*WORK ITEM:* For the entries below, the result should be an exact transcription of the lines from the one with "- The chain" up to and including the one with "- The order", and only those.

*Source data:*
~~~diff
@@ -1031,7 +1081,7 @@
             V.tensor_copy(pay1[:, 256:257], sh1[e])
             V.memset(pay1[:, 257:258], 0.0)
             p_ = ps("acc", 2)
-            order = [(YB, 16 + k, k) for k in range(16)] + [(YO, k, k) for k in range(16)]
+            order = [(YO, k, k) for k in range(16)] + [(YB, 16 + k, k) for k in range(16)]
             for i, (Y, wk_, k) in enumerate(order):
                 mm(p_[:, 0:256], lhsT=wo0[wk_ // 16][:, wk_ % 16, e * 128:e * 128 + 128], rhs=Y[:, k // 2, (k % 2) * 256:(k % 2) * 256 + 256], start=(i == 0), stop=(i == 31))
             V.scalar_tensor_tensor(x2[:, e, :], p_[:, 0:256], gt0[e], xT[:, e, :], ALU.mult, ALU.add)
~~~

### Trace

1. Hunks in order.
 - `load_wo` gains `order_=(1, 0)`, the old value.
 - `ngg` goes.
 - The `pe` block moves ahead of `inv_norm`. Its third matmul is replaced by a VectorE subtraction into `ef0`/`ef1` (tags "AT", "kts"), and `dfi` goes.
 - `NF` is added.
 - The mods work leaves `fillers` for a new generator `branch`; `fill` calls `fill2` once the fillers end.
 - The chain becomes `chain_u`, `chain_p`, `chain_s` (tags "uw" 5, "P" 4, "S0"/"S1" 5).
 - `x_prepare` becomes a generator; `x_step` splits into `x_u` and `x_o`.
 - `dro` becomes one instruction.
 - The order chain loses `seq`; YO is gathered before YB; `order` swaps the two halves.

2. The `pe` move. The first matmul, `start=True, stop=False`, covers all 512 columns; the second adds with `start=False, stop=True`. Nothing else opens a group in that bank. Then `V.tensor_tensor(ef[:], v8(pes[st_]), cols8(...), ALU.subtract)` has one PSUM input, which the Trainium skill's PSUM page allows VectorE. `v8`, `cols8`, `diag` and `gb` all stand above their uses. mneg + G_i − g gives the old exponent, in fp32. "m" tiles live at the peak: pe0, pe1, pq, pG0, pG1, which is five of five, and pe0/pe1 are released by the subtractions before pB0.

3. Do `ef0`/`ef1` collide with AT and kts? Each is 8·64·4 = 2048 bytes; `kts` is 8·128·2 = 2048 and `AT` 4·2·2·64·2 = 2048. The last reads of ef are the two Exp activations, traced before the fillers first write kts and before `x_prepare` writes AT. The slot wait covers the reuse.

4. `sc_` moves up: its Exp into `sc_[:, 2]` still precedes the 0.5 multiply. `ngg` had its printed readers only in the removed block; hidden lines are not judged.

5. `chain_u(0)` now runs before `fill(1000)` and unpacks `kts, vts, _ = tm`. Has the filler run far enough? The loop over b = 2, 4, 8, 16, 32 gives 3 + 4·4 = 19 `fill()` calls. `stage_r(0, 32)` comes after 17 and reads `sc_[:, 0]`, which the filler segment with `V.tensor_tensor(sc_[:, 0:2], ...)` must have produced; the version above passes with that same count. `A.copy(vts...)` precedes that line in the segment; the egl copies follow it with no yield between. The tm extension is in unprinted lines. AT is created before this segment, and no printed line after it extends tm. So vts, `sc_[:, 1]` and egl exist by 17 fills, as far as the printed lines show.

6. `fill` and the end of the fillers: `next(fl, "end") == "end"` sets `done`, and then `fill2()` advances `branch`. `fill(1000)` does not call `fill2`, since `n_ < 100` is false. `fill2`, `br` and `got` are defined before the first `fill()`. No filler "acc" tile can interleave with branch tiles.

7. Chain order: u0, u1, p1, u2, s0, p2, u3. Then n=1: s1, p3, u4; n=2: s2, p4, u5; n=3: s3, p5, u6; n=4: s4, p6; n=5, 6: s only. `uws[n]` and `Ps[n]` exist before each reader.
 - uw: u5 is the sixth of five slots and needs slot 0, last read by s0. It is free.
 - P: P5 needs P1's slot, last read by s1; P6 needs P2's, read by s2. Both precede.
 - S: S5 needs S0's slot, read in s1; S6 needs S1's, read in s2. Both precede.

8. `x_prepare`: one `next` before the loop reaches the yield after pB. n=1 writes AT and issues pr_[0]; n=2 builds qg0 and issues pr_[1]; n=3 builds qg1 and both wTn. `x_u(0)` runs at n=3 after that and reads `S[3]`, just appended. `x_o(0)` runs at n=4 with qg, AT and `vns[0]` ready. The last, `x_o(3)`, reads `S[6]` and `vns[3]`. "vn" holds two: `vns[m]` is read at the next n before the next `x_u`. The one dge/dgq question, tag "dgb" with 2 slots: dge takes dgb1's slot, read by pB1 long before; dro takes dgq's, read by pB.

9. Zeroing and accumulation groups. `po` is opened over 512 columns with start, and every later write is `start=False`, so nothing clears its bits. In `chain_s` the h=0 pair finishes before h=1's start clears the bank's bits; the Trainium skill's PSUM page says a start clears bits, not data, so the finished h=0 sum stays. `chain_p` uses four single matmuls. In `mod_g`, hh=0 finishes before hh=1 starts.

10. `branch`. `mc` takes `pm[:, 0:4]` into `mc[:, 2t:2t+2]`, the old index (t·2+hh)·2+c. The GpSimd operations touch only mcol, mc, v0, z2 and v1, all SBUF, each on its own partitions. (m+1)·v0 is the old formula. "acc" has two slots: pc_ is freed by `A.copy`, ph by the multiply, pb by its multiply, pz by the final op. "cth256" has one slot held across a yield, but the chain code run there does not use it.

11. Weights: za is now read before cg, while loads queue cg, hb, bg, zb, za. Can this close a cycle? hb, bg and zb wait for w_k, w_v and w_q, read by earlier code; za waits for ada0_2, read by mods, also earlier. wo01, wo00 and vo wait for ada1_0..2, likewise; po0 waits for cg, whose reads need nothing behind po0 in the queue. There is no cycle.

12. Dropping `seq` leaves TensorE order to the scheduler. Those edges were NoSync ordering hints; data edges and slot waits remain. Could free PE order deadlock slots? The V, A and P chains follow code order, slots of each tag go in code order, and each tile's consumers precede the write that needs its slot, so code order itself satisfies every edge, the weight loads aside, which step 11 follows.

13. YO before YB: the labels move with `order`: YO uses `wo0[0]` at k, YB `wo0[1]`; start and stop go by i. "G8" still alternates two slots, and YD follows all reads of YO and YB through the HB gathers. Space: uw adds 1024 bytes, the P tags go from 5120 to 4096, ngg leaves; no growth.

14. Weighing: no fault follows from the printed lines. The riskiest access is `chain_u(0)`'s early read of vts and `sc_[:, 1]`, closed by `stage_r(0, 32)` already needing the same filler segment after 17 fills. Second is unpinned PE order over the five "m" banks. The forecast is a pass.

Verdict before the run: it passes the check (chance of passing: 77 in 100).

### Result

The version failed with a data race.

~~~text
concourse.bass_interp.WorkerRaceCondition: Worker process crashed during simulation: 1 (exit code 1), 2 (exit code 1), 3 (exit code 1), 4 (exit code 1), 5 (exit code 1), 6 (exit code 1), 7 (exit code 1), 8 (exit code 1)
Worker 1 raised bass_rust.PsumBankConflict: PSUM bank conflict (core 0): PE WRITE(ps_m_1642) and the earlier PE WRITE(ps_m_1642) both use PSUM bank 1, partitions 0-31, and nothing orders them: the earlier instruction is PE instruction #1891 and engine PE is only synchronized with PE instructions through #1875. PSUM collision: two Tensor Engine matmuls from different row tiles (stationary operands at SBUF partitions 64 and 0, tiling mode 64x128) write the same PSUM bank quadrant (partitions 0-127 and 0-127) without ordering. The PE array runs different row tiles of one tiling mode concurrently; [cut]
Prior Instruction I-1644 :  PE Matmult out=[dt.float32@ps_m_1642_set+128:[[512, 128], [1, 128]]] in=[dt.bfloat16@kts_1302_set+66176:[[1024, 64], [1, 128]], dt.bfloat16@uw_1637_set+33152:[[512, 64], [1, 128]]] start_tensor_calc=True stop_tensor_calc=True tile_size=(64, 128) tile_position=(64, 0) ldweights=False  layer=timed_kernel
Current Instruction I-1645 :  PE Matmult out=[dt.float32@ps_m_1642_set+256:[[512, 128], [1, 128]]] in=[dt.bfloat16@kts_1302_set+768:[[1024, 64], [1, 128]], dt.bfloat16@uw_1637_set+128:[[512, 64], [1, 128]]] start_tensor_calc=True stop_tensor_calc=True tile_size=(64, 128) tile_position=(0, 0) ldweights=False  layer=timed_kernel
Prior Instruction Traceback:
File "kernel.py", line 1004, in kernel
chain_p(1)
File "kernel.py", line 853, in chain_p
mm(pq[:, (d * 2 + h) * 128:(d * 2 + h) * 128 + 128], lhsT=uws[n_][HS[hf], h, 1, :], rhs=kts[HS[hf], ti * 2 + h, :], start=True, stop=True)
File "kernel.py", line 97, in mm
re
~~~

*WRITTEN ANSWER:*
 - The chain becomes `chain_u`, `chain_p`, `chain_s` (tags "uw" 5, "P" 4, "S0"/"S1" 5).
 - `x_prepare` becomes a generator; `x_step` splits into `x_u` and `x_o`.
 - `dro` becomes one instruction.
 - The order chain loses `seq`; YO is gathered before YB; `order` swaps the two halves.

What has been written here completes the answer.